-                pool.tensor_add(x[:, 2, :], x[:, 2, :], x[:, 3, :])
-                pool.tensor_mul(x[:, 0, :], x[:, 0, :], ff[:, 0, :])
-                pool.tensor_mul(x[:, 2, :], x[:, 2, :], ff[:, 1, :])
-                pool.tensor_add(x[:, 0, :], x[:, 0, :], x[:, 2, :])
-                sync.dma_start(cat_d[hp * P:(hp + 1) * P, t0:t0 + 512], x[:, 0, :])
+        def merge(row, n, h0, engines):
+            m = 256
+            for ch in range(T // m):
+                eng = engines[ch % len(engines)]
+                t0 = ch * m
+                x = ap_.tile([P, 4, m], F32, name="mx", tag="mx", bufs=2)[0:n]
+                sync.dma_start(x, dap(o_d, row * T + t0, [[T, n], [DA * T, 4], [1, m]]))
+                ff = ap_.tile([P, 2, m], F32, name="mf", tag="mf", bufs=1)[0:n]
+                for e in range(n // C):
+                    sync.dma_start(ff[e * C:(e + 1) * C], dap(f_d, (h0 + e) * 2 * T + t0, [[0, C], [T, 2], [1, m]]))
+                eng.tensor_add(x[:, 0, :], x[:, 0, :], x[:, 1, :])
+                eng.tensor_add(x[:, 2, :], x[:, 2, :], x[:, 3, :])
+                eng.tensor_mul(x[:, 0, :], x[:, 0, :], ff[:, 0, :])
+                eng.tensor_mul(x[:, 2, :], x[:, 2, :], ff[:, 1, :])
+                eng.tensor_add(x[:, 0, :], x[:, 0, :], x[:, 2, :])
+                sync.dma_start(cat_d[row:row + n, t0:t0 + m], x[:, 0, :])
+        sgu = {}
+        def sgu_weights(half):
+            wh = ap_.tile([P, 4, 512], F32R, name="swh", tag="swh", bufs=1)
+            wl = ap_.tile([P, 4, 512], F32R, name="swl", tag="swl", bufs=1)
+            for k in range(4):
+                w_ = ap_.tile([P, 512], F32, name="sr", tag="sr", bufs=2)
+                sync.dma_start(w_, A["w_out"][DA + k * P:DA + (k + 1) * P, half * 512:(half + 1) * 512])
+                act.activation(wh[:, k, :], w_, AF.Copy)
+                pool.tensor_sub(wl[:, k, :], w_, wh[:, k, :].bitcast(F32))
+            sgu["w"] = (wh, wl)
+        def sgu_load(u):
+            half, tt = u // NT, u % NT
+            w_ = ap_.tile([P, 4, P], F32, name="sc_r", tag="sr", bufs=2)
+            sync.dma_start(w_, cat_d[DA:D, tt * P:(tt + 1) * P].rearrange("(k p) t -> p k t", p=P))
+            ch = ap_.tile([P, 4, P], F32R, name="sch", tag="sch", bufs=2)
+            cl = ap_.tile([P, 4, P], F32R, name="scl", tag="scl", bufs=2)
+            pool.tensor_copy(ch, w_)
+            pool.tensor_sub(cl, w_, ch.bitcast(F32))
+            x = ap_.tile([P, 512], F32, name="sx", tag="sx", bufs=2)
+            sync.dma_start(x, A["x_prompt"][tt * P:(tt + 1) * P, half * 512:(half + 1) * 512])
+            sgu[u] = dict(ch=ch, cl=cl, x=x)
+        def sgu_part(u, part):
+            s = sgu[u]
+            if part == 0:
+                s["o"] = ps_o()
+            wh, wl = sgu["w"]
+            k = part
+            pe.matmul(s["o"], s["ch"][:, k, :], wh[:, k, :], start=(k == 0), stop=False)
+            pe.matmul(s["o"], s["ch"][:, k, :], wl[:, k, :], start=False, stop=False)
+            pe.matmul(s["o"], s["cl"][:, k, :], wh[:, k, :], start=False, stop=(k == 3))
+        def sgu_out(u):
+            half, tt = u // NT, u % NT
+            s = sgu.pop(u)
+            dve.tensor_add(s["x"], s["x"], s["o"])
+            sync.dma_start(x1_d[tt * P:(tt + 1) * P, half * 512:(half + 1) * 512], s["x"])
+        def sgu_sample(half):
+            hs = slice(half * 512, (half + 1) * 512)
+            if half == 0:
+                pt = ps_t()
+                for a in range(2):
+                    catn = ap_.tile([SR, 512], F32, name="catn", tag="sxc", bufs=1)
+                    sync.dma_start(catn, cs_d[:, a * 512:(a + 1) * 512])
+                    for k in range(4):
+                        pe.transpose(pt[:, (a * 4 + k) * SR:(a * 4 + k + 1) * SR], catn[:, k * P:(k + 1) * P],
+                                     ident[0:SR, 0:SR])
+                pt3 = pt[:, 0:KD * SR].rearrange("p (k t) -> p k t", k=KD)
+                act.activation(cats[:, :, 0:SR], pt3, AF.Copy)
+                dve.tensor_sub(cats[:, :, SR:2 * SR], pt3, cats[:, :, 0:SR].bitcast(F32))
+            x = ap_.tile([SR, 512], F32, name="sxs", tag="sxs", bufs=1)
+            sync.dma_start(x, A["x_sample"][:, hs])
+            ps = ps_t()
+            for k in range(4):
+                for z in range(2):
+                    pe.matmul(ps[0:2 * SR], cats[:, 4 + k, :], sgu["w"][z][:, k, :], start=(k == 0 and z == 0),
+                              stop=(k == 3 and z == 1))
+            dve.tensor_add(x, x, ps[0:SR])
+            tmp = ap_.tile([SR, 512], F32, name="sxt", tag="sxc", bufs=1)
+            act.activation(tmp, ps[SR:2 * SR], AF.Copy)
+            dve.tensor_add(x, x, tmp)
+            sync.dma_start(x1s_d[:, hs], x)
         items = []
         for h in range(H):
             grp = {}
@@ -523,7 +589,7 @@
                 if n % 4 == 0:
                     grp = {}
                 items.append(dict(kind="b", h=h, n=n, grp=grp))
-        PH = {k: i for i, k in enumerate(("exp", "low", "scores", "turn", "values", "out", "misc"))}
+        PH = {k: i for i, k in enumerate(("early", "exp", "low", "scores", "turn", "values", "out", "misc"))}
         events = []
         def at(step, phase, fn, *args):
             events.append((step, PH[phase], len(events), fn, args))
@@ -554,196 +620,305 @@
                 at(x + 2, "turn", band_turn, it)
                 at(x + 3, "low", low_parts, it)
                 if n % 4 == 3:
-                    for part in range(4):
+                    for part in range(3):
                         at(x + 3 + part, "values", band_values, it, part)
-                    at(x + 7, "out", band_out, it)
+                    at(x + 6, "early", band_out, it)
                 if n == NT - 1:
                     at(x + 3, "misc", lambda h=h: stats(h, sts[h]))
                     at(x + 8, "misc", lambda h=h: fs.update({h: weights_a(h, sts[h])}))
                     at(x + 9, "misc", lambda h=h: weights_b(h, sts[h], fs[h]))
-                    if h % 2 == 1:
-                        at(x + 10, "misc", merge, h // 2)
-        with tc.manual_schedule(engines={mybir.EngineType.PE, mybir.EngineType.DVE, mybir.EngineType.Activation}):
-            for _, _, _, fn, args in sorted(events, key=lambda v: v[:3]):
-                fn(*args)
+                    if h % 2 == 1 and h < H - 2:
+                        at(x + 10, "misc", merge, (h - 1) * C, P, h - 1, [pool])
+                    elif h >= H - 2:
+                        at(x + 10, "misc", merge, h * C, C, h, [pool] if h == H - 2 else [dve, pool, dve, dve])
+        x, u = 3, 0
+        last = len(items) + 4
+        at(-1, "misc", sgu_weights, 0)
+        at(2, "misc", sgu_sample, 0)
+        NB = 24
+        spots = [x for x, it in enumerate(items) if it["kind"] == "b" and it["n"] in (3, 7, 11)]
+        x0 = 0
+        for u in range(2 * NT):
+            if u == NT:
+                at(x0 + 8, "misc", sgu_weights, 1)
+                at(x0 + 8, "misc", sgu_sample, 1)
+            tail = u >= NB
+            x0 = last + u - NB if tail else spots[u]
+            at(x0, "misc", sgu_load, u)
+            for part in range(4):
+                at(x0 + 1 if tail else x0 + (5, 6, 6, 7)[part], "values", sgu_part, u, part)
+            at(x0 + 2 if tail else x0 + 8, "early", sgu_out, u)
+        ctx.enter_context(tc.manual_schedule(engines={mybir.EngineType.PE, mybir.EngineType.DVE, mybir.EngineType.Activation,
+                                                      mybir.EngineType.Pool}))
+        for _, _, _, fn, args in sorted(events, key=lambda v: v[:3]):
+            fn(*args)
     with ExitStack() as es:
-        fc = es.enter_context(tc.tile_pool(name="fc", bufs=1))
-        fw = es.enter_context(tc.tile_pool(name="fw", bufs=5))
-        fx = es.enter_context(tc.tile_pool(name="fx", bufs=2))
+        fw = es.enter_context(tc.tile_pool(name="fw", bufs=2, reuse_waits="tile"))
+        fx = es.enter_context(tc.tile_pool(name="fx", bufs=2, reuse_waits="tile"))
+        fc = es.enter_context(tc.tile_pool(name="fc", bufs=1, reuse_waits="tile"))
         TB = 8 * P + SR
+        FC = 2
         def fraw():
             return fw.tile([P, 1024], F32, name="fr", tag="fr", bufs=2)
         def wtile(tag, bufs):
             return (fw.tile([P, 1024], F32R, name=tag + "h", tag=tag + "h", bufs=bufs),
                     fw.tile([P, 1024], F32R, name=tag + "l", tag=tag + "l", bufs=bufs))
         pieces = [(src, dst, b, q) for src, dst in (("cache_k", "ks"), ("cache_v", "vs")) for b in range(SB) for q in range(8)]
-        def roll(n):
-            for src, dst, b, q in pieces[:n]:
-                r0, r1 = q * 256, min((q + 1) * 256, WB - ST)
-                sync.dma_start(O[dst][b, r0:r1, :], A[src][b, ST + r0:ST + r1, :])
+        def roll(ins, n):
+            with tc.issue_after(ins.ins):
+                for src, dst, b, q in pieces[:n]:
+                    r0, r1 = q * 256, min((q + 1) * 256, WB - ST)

************

## Assigned task
Using the records above, report each line that contains the word "bitcast" by copying it.

## Worked solution
+                pool.tensor_sub(wl[:, k, :], w_, wh[:, k, :].bitcast(F32))
+            pool.tensor_sub(cl, w_, ch.bitcast(F32))
+                dve.tensor_sub(cats[:, :, SR:2 * SR], pt3, cats[:, :, 0:SR].bitcast(F32))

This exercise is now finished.